> _Available data_:
....................

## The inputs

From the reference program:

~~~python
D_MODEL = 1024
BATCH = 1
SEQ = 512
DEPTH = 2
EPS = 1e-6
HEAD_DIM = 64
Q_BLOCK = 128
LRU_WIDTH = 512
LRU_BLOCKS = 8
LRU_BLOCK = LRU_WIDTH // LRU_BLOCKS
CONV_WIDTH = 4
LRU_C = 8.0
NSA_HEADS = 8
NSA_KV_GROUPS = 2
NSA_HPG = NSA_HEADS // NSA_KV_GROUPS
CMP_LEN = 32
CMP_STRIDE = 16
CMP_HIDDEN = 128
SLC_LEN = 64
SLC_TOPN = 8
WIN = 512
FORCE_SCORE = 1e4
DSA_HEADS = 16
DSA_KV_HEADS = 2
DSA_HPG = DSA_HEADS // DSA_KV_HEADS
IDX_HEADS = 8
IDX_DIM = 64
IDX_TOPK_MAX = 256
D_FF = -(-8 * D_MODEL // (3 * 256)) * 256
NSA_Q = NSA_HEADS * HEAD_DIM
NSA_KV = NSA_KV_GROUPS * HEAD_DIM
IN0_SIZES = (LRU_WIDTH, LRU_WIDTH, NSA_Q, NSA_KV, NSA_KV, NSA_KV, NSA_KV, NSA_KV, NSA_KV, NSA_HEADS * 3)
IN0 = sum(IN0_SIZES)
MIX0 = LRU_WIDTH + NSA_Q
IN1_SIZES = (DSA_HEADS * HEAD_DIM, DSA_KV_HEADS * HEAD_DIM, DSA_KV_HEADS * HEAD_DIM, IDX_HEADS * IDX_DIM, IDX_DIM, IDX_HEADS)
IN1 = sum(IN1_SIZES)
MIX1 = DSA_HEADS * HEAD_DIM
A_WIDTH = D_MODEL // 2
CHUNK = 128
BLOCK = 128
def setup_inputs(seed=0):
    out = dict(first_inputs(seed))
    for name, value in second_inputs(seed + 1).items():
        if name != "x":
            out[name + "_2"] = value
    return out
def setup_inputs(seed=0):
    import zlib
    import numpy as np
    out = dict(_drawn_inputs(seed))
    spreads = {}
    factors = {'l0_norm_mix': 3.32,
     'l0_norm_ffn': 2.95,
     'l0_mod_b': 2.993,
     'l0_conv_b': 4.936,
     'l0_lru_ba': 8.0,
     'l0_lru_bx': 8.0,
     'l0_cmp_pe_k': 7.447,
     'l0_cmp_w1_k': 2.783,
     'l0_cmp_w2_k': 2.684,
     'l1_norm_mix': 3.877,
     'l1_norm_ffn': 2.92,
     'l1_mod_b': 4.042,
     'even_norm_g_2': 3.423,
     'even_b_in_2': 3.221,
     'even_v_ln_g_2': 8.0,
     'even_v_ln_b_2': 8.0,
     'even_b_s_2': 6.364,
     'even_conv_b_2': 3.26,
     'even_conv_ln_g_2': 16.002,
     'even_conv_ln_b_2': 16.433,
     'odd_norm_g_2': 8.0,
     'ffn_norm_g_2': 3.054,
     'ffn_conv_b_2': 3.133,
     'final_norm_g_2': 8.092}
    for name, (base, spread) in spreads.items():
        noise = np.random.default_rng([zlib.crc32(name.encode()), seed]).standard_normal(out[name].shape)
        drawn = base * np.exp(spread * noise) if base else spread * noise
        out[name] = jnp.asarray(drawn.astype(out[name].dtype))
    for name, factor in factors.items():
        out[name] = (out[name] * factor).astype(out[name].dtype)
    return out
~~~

....................

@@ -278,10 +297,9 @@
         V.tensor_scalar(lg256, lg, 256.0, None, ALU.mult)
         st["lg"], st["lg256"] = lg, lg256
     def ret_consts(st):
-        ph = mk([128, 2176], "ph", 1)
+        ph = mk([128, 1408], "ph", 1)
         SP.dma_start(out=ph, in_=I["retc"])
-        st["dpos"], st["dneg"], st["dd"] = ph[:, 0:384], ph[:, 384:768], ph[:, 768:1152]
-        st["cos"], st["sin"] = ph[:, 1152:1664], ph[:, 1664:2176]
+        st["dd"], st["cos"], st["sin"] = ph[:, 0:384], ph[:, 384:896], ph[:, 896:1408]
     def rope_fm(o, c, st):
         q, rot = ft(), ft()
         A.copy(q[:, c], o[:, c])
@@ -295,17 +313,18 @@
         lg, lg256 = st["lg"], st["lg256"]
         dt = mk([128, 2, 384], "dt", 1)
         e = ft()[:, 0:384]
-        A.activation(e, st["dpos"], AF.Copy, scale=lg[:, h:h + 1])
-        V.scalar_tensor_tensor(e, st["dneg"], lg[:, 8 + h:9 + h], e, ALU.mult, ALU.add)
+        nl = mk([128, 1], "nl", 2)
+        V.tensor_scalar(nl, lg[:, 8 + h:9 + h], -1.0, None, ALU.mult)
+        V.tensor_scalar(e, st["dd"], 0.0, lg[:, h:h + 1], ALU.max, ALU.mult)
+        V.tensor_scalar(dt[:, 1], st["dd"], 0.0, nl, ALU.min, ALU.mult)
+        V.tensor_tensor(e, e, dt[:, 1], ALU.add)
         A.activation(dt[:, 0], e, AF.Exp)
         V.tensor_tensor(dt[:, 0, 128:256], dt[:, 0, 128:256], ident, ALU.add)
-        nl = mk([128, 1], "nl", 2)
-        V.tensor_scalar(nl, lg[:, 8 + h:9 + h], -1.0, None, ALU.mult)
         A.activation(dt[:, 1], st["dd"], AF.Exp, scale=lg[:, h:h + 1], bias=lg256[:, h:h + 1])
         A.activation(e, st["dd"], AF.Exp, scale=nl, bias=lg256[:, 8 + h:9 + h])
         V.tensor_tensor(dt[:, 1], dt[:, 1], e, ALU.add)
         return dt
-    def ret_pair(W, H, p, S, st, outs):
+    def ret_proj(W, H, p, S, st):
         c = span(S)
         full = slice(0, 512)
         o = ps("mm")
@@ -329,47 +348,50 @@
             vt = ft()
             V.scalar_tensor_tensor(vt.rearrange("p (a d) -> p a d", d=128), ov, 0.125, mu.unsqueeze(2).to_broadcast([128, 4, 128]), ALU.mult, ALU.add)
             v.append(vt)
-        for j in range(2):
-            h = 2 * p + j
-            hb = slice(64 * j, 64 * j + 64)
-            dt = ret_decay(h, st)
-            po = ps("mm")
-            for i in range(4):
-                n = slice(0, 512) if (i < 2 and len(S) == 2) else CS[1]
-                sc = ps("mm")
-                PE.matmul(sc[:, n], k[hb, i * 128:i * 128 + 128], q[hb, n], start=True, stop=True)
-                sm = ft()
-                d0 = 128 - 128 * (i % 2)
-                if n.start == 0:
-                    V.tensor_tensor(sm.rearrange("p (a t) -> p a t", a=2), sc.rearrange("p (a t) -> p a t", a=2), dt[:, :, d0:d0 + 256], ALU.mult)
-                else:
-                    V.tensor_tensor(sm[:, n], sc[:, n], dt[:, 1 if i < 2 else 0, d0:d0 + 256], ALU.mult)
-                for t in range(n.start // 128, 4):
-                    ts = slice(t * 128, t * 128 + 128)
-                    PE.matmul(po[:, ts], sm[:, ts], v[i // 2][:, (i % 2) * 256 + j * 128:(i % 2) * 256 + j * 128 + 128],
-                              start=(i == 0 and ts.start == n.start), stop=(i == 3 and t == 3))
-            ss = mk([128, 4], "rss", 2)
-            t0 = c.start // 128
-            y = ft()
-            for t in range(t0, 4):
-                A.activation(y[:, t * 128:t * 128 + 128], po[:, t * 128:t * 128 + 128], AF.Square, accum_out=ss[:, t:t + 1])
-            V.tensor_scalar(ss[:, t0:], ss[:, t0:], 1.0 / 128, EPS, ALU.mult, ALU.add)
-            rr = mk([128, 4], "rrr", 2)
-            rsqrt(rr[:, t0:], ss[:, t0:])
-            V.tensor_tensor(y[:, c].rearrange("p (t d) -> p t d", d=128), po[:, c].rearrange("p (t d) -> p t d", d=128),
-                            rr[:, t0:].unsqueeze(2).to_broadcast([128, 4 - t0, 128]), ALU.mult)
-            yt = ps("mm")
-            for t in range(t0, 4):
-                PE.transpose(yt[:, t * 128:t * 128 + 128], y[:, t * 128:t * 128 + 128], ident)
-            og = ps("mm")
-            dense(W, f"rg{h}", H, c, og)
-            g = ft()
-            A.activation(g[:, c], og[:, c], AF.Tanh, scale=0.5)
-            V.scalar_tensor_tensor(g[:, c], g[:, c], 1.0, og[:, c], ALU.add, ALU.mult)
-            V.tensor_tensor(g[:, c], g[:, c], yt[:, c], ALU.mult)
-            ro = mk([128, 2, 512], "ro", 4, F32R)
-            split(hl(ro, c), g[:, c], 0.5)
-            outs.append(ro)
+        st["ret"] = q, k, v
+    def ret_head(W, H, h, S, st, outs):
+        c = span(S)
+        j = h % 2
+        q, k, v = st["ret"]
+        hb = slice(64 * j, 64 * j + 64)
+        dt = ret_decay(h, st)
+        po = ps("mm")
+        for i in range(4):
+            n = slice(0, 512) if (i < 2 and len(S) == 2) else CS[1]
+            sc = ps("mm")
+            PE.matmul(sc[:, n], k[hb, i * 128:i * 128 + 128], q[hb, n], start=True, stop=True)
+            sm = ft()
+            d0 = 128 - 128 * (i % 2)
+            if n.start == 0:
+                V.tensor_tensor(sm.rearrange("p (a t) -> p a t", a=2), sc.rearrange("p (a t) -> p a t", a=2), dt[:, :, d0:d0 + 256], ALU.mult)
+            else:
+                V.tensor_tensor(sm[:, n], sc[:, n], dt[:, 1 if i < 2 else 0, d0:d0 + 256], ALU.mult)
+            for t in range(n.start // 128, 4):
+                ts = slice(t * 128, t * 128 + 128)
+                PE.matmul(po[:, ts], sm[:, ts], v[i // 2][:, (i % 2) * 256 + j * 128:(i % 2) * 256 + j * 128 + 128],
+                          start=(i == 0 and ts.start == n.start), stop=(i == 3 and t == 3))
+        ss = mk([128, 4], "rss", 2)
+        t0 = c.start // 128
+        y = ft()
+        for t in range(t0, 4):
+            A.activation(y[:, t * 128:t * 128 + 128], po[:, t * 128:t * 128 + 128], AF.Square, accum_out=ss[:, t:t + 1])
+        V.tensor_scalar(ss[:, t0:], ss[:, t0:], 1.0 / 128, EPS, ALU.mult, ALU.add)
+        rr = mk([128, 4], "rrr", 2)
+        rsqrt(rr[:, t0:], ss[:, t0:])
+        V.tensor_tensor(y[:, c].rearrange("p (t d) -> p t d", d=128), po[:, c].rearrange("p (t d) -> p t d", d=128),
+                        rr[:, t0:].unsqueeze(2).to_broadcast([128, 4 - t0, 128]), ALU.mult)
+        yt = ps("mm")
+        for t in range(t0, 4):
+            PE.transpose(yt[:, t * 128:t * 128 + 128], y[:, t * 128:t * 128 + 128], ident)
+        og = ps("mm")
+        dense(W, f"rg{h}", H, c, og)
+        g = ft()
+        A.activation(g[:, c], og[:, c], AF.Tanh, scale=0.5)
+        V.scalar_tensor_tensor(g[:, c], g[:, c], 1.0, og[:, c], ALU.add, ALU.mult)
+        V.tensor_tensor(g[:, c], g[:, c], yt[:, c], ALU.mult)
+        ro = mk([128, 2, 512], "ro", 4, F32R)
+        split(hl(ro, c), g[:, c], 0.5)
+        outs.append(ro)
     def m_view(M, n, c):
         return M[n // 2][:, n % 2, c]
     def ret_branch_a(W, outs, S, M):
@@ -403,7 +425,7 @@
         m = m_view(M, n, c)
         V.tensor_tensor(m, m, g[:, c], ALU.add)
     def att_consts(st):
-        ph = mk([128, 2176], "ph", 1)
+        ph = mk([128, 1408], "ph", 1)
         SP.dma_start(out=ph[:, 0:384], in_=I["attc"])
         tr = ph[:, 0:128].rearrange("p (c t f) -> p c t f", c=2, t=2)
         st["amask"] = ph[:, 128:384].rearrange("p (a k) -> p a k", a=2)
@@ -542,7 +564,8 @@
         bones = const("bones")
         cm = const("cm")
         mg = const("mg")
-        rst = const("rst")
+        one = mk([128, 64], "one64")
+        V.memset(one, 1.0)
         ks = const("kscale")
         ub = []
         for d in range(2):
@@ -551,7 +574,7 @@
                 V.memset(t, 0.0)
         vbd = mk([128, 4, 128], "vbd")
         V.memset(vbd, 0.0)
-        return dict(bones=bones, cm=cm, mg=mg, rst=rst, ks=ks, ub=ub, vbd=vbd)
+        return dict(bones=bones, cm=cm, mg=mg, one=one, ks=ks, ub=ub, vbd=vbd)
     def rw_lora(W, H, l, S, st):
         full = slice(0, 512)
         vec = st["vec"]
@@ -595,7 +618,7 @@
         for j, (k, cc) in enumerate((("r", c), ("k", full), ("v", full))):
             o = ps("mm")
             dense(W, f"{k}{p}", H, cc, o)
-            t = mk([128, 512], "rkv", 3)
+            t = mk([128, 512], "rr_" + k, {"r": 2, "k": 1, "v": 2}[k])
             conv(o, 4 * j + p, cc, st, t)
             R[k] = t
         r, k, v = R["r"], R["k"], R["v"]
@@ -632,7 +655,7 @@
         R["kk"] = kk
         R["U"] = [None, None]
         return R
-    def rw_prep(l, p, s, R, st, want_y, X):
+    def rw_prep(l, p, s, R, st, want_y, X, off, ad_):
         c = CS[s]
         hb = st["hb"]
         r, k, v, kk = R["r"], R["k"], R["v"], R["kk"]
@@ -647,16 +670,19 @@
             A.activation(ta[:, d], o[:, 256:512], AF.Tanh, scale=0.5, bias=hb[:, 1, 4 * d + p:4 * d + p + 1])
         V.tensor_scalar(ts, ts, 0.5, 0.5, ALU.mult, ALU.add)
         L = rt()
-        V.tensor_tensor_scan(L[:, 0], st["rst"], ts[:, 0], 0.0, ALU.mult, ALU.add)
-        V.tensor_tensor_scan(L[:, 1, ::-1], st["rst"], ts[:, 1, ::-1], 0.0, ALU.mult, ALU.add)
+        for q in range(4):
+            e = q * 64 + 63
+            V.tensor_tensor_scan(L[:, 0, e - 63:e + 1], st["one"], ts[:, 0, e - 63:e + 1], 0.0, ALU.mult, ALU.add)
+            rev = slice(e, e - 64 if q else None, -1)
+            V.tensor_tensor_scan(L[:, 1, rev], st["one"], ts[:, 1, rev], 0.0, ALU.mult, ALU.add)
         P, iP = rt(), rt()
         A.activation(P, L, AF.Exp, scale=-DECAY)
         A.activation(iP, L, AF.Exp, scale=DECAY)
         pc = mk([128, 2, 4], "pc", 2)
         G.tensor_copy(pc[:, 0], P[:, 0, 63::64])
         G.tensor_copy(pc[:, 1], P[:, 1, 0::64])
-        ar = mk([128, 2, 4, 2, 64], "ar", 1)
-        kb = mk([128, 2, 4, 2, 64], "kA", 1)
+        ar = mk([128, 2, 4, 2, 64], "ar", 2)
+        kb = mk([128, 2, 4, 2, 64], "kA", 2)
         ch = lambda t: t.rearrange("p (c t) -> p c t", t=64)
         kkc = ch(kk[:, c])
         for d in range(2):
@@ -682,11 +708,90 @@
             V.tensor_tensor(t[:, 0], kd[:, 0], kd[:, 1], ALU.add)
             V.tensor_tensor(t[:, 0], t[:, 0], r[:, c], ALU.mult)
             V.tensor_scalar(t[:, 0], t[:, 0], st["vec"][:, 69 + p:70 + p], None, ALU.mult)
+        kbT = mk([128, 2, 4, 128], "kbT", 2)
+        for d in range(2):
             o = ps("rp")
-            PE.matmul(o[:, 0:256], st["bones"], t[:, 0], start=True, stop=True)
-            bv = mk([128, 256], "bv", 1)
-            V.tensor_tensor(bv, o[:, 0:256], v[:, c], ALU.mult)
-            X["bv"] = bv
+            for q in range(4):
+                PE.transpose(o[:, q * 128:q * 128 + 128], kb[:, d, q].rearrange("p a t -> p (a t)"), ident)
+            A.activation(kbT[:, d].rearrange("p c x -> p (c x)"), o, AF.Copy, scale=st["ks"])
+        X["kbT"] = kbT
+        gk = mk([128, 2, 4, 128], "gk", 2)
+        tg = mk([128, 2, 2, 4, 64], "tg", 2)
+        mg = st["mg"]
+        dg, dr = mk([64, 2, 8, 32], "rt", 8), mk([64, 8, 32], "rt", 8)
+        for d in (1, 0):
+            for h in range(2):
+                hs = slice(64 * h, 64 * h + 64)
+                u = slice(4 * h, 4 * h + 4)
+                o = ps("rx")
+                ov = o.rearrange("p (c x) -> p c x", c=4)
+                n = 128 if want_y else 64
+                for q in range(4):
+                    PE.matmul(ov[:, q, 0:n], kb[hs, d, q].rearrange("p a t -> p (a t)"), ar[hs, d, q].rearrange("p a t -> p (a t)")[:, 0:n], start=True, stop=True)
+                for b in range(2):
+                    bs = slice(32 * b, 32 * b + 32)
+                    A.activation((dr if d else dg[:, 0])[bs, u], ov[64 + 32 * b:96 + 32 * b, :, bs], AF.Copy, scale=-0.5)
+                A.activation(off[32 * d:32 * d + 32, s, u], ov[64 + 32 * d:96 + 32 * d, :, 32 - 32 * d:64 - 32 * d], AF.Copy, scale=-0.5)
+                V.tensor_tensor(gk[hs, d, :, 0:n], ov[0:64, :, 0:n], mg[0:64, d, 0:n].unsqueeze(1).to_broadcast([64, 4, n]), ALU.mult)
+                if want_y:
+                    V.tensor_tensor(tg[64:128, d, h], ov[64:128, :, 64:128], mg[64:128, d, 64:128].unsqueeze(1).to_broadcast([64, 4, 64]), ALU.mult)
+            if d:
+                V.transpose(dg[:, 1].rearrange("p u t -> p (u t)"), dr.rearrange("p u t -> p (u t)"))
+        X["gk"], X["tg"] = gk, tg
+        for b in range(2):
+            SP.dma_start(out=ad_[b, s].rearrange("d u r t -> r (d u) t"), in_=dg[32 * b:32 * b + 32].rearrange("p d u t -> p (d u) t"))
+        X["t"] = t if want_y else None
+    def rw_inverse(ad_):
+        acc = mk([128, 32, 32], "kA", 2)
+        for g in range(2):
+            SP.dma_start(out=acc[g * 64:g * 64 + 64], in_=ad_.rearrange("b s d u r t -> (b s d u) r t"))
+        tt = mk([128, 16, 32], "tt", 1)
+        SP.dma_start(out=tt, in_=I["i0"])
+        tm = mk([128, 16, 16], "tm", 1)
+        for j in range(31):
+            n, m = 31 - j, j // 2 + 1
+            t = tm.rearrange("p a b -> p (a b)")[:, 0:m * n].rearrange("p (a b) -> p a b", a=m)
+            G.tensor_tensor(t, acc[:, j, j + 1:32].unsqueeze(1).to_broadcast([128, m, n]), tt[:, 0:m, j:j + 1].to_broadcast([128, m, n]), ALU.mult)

....................

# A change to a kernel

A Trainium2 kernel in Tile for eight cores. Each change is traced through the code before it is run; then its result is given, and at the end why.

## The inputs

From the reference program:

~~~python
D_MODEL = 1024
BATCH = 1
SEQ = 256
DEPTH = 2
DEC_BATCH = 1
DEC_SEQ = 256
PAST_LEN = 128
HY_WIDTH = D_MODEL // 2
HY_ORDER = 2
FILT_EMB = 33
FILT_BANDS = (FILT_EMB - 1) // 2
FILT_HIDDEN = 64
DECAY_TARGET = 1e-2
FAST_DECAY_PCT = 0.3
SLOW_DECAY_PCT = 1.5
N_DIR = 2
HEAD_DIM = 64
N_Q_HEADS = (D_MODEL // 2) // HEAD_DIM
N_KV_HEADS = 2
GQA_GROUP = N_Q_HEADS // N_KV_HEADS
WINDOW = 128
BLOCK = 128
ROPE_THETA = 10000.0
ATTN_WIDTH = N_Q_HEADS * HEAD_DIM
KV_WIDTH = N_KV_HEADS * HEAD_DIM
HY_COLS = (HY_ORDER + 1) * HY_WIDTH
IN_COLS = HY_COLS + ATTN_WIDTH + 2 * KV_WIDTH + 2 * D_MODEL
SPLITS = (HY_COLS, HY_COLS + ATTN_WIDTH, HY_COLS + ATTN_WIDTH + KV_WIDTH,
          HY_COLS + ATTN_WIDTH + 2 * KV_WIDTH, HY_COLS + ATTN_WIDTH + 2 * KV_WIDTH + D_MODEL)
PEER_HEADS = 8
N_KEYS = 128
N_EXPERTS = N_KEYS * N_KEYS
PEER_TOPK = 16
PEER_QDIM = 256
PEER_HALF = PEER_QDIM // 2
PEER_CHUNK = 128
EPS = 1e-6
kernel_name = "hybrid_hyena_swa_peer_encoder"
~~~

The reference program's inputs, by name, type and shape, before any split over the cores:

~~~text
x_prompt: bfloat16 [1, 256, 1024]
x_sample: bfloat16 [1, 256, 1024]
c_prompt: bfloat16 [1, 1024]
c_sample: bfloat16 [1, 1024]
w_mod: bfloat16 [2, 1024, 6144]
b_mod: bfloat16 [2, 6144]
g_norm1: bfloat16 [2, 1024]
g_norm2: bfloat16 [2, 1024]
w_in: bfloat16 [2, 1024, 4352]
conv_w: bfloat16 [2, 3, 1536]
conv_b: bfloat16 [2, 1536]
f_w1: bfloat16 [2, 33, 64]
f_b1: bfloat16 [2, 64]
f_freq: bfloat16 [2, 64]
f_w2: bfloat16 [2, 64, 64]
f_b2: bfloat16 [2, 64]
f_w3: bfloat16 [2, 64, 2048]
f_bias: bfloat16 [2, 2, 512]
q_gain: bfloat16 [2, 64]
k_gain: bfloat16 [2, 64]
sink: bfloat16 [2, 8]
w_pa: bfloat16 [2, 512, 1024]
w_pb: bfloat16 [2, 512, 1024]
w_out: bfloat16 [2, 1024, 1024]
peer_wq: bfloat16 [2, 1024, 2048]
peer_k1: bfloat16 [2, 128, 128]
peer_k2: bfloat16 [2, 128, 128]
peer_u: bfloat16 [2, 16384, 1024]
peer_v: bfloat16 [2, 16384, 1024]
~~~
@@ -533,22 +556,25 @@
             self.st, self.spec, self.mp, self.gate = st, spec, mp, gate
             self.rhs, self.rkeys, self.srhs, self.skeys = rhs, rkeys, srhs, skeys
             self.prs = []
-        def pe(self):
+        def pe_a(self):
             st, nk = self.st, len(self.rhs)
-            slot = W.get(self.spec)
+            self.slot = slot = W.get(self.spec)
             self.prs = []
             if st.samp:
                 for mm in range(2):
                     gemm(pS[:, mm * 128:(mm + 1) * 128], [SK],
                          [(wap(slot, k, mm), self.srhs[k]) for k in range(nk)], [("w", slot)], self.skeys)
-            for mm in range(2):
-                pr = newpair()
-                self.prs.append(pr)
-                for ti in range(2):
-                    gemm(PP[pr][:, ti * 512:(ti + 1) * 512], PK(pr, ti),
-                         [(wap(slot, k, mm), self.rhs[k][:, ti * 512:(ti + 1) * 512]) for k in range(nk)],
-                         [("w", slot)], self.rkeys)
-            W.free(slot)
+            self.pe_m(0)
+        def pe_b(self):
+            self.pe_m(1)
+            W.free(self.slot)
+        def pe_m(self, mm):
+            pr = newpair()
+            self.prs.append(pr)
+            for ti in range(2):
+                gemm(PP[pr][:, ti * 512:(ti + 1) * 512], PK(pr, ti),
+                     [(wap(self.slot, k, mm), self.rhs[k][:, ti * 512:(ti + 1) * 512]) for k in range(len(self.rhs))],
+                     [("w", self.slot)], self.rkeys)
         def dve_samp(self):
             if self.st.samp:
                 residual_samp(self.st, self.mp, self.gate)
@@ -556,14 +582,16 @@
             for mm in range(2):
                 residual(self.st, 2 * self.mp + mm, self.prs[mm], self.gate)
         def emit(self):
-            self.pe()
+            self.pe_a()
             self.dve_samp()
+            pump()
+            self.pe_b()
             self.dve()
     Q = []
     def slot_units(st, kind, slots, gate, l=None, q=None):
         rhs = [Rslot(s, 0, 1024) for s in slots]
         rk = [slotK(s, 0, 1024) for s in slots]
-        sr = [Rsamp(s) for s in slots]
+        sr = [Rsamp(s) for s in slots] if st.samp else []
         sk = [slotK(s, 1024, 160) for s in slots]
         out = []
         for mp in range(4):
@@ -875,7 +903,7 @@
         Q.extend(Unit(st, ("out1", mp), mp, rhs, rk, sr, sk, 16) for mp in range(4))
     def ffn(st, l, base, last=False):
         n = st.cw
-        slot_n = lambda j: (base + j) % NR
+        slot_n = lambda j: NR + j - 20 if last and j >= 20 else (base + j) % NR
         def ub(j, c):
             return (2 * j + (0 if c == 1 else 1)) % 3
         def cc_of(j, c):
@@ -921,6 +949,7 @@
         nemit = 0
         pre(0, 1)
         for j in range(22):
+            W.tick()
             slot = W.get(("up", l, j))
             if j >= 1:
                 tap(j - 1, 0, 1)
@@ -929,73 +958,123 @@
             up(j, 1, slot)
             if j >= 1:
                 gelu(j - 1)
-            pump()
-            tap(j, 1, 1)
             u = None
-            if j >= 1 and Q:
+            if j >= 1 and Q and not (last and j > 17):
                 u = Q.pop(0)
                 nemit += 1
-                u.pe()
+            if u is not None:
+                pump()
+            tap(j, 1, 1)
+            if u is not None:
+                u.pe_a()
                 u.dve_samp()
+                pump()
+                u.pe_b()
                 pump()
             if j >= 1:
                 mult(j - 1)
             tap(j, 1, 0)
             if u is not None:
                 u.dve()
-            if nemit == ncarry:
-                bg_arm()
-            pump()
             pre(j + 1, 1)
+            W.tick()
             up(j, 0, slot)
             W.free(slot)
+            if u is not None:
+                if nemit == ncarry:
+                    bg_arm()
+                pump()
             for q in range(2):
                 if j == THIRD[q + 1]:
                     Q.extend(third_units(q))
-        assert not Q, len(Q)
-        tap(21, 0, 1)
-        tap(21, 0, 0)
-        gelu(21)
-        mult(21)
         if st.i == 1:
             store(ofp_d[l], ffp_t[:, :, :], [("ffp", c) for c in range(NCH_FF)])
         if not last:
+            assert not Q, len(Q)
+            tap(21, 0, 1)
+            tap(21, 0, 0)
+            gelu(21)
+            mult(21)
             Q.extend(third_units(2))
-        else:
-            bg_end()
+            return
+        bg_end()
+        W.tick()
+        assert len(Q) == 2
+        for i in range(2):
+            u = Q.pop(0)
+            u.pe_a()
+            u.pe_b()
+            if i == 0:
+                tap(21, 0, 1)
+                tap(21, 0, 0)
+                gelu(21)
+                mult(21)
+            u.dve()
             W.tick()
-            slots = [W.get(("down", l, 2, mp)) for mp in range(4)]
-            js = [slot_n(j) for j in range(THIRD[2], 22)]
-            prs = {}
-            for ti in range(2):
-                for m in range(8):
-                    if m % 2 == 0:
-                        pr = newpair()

....................

> _What to work on_: Tally how many lines in the material above hold the word "shape". Write only that number.

> _Exercise answer_: 2